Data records
——

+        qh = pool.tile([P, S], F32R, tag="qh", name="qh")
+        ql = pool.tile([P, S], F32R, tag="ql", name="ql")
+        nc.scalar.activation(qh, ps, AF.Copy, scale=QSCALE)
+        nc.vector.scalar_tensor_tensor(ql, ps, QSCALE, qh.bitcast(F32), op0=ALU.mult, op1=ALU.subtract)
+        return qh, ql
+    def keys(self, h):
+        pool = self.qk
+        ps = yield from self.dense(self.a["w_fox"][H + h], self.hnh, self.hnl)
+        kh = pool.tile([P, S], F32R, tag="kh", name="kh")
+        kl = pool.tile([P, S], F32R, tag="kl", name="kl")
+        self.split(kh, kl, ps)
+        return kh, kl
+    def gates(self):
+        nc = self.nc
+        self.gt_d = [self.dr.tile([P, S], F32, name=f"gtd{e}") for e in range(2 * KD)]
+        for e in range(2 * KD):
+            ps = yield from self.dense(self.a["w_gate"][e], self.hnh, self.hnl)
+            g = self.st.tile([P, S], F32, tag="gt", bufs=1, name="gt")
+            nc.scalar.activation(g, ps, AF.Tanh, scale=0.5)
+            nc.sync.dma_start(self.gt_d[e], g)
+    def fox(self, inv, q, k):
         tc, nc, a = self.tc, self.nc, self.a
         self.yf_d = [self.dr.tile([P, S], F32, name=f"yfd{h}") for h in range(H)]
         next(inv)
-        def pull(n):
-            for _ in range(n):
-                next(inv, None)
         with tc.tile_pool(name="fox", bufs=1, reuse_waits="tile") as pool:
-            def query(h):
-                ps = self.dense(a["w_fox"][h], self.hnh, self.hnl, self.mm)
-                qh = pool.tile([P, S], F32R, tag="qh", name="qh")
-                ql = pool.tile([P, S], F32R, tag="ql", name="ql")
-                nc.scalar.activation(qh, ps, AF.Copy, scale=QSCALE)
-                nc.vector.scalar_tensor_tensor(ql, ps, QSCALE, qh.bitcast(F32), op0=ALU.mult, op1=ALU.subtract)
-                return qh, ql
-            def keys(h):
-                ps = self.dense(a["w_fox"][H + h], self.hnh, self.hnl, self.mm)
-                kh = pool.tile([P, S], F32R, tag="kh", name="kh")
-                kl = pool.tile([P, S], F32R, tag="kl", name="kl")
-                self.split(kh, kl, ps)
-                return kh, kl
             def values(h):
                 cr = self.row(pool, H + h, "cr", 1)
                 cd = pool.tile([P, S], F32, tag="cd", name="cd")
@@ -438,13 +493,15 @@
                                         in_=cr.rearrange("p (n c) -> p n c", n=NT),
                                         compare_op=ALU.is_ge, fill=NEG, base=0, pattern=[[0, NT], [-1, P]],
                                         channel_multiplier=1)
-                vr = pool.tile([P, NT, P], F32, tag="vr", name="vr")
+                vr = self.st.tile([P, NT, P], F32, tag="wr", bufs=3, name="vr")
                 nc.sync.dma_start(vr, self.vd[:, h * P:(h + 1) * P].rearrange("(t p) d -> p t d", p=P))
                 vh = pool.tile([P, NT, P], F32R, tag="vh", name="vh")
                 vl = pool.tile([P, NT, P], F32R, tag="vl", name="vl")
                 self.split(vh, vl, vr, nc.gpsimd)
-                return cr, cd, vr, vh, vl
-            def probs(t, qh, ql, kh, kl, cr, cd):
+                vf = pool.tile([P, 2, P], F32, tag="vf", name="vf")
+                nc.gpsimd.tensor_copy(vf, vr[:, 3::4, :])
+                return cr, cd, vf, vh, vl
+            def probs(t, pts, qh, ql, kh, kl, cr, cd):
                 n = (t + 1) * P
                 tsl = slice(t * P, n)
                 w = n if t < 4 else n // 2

——

» Task details
Each line carrying the string "subtract" should be copied out from the entries.

» Response area
+        nc.vector.scalar_tensor_tensor(ql, ps, QSCALE, qh.bitcast(F32), op0=ALU.mult, op1=ALU.subtract)
-                nc.vector.scalar_tensor_tensor(ql, ps, QSCALE, qh.bitcast(F32), op0=ALU.mult, op1=ALU.subtract)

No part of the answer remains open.